**Exercise brief:**
Range to output from the entries below: the line containing "q, k = rope(q, pos), rope(k, pos)" through the line containing "kk = jnp.concatenate([prev(kb), kb], axis=2)". Set it down exactly, ends included, nothing else.

**Supplied material:**
* * *
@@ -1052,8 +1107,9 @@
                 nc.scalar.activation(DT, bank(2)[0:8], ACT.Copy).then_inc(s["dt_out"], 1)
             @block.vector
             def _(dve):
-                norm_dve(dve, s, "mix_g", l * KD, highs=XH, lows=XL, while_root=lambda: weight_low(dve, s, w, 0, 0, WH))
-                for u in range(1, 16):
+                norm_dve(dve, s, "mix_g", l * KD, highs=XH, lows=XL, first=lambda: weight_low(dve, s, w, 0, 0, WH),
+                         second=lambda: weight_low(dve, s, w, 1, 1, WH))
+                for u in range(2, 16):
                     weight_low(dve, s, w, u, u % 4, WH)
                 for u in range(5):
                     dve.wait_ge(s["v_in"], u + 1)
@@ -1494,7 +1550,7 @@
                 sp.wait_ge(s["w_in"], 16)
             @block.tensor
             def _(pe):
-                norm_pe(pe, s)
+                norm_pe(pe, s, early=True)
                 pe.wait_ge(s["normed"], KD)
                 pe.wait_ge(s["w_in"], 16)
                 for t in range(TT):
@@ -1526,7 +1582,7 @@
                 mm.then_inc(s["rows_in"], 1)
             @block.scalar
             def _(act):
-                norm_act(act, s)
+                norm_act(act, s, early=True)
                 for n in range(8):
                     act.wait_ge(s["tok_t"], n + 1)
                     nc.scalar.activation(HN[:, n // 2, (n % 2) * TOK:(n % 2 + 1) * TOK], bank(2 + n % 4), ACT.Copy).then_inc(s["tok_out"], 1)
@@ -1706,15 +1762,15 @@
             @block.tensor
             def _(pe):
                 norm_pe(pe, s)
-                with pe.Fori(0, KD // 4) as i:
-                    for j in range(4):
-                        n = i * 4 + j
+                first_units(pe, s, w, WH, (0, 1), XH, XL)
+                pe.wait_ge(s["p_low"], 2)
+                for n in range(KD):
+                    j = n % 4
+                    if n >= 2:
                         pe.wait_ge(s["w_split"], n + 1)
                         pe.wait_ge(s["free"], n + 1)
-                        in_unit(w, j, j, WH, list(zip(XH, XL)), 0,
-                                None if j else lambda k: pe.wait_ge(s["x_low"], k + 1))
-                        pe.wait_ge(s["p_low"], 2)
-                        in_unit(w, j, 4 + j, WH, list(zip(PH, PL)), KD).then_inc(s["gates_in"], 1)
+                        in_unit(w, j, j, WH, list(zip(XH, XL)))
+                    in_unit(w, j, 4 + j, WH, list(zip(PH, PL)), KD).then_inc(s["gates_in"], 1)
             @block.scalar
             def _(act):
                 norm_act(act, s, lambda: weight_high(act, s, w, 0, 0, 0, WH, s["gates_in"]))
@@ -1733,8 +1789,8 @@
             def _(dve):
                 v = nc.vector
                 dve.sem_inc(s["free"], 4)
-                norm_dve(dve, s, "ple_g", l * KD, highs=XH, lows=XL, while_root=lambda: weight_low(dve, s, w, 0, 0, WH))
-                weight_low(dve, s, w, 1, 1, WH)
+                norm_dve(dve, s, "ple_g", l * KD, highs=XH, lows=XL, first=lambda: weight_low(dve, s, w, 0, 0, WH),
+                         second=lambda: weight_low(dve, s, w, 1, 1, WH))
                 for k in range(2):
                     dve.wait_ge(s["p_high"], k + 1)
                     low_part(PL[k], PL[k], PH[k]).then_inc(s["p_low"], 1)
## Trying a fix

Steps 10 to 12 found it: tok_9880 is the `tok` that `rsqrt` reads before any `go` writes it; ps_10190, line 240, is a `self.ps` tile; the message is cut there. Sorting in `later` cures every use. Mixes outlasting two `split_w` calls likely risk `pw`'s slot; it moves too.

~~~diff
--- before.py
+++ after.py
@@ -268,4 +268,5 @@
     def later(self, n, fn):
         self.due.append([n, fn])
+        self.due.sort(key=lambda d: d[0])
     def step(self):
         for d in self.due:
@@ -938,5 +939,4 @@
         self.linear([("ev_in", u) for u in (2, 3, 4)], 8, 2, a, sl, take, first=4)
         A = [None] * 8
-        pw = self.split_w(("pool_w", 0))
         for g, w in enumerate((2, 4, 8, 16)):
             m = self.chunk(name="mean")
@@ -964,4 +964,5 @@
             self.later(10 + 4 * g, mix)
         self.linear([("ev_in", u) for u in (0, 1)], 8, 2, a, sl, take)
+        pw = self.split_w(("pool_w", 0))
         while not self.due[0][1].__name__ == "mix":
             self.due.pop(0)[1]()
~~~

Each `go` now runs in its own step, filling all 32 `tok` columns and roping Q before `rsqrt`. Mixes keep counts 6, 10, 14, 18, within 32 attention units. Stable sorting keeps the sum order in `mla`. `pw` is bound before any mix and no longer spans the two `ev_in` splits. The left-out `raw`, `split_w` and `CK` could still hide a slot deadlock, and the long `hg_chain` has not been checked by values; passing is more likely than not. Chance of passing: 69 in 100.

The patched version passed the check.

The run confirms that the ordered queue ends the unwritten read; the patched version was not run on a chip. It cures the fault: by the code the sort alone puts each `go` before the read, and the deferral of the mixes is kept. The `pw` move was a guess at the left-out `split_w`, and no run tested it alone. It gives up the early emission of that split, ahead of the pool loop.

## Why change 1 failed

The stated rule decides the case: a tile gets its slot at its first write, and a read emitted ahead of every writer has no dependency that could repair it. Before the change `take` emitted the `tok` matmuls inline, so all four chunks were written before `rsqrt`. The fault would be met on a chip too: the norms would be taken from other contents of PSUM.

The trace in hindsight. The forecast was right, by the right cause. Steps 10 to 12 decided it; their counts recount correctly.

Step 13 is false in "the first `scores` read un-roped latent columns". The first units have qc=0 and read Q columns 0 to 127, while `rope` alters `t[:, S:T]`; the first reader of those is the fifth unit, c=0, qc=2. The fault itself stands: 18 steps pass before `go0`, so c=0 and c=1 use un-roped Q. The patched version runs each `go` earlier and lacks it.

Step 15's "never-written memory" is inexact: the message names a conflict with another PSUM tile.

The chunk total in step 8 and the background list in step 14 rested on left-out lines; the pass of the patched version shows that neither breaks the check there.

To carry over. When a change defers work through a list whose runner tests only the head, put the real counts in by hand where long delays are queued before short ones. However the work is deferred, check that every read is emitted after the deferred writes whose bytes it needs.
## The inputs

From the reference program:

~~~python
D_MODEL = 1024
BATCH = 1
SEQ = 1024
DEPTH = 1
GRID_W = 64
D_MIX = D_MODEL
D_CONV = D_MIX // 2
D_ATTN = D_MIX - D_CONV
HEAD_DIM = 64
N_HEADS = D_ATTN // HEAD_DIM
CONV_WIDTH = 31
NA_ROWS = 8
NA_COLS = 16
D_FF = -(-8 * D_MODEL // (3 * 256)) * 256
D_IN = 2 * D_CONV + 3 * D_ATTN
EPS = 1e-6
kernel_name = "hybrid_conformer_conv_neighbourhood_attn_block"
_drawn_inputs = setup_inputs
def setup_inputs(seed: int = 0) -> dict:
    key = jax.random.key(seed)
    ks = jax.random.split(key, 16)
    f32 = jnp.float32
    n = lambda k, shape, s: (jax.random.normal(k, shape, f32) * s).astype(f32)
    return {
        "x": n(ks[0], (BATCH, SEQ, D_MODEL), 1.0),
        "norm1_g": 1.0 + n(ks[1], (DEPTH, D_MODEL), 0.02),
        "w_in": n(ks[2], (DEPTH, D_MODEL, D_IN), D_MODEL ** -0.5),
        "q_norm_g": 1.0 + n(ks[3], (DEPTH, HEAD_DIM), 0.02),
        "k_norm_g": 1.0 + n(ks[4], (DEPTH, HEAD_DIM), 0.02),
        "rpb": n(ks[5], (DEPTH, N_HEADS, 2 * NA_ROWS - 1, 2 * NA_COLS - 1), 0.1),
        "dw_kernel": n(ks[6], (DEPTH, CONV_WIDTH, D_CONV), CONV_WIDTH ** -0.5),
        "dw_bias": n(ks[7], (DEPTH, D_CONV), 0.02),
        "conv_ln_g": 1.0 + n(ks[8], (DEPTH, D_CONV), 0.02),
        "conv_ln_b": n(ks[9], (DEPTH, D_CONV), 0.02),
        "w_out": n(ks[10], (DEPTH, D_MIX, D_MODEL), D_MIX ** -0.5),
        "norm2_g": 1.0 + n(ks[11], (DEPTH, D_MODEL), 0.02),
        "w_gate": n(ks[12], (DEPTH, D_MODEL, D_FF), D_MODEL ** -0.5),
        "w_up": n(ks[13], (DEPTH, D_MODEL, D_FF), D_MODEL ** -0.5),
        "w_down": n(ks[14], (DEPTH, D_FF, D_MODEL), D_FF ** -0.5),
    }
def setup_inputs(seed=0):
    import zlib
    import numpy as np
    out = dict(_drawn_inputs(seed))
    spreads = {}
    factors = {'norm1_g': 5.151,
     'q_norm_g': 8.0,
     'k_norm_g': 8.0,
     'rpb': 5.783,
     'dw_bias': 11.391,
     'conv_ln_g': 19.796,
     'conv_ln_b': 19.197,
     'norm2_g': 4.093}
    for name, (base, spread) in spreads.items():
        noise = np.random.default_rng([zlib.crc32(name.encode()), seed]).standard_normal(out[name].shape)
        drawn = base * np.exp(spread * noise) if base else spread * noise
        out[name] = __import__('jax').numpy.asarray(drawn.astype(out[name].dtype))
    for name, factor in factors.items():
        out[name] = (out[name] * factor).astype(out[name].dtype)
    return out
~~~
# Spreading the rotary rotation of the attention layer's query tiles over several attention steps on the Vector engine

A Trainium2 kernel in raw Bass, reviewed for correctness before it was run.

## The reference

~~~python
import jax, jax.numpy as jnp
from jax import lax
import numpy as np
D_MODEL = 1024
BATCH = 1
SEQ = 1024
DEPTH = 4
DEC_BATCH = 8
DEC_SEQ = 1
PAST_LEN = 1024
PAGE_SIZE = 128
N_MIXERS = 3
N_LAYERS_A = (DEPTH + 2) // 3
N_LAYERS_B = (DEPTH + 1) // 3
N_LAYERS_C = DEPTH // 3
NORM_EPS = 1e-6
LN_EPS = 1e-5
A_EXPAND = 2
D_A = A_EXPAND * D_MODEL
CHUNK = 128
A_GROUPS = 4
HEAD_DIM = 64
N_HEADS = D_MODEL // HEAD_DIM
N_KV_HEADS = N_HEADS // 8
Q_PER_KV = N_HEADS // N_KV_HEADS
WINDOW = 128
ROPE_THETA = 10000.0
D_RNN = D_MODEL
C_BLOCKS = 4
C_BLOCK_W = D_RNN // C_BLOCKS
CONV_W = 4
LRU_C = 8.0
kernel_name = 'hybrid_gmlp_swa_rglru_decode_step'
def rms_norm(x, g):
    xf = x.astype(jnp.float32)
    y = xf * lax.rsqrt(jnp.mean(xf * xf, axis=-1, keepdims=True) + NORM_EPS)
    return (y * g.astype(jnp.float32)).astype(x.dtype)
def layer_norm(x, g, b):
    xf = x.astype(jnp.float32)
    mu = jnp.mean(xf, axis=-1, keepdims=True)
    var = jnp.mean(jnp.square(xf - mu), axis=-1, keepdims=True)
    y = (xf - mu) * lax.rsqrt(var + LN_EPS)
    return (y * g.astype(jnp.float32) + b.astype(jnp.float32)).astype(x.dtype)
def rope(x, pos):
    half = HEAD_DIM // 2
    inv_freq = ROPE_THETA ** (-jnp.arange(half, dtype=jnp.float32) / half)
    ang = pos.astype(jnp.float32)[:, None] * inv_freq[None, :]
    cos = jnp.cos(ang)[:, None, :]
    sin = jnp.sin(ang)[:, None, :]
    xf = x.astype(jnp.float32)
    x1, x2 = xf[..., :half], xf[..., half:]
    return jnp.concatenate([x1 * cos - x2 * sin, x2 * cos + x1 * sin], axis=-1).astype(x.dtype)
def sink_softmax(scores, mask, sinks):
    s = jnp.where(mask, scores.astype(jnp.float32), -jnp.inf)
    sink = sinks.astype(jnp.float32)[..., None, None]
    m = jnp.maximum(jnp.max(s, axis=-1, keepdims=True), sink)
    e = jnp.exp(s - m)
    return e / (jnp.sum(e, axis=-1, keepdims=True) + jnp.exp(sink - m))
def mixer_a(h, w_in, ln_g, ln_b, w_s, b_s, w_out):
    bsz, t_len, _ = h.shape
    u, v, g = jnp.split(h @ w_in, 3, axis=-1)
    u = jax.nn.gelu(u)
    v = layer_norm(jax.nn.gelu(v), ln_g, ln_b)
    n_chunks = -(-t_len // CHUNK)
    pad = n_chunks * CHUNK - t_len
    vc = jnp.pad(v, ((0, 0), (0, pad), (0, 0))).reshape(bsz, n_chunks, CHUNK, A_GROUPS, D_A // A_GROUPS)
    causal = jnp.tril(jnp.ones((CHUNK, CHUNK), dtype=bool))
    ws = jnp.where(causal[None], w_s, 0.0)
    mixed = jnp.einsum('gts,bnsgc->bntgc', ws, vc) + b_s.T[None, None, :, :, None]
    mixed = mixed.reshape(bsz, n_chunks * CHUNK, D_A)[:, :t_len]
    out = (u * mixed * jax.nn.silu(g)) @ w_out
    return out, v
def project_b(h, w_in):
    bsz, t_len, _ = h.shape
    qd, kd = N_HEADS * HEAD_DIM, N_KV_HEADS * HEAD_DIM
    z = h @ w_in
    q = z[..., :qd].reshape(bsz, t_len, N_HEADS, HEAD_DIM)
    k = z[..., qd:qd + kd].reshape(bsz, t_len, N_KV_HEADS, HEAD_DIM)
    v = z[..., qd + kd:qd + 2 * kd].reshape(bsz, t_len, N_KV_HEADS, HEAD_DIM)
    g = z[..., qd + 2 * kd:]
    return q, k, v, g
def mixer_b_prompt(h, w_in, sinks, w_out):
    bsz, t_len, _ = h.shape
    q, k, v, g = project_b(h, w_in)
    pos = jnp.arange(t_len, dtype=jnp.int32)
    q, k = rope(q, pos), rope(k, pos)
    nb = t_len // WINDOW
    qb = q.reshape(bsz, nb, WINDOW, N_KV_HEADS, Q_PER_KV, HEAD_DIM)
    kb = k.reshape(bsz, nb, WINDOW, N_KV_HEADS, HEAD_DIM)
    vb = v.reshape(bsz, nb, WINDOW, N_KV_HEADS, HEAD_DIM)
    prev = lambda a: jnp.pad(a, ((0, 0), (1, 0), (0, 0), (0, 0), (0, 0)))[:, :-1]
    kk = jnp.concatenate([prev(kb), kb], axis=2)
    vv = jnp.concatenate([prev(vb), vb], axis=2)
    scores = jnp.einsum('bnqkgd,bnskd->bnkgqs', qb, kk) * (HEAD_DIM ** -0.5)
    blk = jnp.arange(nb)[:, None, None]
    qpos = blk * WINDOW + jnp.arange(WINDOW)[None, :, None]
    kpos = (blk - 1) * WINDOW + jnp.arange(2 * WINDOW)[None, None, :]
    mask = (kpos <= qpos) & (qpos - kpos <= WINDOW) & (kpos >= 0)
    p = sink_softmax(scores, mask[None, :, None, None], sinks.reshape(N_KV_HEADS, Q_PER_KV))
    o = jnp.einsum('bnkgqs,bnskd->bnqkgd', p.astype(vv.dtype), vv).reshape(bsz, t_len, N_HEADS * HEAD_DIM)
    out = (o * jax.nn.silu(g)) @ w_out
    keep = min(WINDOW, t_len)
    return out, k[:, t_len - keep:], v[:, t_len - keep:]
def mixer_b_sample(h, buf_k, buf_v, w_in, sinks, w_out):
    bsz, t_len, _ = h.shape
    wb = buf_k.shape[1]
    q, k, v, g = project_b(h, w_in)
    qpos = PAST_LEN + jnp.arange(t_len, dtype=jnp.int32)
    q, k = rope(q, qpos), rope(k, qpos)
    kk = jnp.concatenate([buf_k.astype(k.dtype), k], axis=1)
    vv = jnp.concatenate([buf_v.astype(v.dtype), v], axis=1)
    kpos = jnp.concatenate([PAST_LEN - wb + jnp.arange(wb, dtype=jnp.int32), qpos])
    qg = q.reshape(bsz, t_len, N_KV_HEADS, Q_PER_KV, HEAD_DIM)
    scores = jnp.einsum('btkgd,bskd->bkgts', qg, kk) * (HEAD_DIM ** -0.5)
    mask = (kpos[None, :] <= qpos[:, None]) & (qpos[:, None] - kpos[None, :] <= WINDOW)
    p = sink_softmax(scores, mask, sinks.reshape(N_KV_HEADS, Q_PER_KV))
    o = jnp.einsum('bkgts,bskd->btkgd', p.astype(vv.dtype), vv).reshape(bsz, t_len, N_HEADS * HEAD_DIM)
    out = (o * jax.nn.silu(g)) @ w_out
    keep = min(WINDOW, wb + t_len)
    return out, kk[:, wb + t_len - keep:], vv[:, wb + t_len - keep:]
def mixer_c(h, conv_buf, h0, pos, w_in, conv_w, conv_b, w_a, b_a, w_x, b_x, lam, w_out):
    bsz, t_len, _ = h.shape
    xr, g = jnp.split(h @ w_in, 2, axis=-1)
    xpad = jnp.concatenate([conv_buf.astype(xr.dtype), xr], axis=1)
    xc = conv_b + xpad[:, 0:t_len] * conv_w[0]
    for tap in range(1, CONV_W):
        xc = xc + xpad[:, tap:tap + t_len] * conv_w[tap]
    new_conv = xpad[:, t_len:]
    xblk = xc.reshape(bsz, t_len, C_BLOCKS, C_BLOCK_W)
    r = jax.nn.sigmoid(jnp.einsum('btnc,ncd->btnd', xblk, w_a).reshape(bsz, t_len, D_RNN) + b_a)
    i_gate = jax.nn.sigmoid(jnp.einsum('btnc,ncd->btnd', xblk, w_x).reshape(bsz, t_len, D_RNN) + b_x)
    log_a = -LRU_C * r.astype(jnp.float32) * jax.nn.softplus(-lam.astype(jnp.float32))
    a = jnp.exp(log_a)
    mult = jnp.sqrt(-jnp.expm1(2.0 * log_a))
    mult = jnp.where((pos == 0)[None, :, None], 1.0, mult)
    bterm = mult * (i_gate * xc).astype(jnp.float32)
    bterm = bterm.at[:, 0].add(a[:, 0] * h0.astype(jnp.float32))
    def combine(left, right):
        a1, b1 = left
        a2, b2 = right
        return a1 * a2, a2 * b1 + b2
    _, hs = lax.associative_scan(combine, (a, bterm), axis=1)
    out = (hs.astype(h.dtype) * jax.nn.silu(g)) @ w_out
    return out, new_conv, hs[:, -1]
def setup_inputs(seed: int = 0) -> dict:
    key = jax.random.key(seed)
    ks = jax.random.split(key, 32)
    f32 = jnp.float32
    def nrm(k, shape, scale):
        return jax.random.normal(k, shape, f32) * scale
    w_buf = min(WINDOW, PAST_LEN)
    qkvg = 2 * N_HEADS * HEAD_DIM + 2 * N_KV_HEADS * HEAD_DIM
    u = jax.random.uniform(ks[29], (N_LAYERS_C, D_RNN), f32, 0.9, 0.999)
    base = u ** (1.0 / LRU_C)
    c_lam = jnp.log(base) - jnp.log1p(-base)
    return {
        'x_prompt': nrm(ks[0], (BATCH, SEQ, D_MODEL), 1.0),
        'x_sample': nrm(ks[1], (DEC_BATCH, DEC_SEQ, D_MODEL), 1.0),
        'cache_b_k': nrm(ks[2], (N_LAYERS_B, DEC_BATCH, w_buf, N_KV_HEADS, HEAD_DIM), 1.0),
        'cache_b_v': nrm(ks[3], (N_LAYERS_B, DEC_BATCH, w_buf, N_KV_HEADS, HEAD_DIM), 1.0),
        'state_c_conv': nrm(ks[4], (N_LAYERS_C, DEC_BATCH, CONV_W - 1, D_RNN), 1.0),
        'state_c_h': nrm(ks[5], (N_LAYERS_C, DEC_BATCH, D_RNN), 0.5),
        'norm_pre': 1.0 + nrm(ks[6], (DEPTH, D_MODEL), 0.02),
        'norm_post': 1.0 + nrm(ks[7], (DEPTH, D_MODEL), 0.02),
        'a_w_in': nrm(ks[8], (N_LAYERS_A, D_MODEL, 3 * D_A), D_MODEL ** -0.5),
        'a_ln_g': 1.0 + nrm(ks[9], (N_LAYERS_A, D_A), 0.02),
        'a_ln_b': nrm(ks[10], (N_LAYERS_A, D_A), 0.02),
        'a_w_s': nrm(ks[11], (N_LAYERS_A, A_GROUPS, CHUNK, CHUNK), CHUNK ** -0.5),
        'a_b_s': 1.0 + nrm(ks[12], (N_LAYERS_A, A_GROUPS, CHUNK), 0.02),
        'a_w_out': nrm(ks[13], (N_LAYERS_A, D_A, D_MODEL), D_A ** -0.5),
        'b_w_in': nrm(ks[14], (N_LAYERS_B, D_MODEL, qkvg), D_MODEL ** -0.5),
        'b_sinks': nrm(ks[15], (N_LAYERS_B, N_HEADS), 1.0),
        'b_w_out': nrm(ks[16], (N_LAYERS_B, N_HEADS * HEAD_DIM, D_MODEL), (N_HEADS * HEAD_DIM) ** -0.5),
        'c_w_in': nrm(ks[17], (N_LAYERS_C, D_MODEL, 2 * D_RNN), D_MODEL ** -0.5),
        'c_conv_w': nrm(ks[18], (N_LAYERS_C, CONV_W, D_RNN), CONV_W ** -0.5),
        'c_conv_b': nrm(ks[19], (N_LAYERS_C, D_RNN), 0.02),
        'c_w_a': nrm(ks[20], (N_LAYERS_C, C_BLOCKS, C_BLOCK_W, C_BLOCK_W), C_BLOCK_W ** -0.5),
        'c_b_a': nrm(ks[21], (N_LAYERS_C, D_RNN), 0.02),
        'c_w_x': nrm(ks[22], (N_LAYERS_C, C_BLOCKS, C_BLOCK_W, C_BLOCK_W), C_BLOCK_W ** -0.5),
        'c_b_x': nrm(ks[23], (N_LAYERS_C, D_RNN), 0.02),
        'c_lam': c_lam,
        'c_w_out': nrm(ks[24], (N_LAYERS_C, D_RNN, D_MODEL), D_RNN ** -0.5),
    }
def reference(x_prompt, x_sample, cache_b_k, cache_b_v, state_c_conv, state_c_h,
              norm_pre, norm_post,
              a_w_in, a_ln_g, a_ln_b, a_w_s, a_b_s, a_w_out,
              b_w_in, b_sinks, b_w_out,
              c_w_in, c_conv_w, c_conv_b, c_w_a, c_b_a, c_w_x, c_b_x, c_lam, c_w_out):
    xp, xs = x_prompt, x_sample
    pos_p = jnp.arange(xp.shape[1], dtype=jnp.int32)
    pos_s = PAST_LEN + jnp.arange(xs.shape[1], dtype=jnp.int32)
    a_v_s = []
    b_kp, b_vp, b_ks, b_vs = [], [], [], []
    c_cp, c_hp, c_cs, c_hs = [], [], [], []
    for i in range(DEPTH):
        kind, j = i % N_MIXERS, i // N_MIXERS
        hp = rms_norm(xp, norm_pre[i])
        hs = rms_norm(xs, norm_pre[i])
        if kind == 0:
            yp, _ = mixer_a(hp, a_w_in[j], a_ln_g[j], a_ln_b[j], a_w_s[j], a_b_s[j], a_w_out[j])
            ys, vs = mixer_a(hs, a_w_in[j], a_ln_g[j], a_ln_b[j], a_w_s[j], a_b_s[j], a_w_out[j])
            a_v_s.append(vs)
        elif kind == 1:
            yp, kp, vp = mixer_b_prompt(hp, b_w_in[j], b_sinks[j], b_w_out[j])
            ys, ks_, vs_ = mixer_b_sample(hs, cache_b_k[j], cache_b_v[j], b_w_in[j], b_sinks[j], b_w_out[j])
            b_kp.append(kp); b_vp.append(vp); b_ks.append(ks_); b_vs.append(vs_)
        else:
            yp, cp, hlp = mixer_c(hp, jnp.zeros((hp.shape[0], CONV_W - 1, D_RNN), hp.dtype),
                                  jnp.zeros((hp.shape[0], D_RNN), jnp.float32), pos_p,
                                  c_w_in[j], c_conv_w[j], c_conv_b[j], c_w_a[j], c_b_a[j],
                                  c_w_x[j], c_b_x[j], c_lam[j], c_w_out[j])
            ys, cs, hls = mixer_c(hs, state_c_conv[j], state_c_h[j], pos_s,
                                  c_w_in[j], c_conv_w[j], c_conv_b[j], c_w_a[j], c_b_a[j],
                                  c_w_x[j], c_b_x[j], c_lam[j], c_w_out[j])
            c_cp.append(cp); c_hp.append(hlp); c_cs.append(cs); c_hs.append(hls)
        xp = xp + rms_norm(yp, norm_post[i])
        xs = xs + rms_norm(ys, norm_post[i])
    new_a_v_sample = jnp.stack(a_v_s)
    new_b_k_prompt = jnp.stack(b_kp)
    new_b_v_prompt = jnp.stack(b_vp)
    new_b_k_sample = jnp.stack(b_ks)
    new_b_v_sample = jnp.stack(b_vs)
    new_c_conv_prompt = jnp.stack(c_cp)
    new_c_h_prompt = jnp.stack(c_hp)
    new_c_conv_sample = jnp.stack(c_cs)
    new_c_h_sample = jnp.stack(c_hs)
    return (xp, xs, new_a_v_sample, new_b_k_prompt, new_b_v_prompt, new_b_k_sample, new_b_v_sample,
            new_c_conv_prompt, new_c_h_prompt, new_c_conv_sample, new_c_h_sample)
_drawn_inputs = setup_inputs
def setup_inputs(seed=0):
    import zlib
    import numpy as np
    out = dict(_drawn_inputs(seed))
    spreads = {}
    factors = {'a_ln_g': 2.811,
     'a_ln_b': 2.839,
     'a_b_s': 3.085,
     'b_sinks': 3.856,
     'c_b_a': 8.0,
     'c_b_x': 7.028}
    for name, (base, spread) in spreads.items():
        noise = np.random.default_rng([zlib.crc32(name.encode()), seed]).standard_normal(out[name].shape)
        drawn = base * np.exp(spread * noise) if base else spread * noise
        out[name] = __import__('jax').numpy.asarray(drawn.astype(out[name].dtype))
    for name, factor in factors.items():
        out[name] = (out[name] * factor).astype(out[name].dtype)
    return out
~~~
* * *
**Exercise answer:**
    q, k = rope(q, pos), rope(k, pos)
    nb = t_len // WINDOW
    qb = q.reshape(bsz, nb, WINDOW, N_KV_HEADS, Q_PER_KV, HEAD_DIM)
    kb = k.reshape(bsz, nb, WINDOW, N_KV_HEADS, HEAD_DIM)
    vb = v.reshape(bsz, nb, WINDOW, N_KV_HEADS, HEAD_DIM)
    prev = lambda a: jnp.pad(a, ((0, 0), (1, 0), (0, 0), (0, 0), (0, 0)))[:, :-1]
    kk = jnp.concatenate([prev(kb), kb], axis=2)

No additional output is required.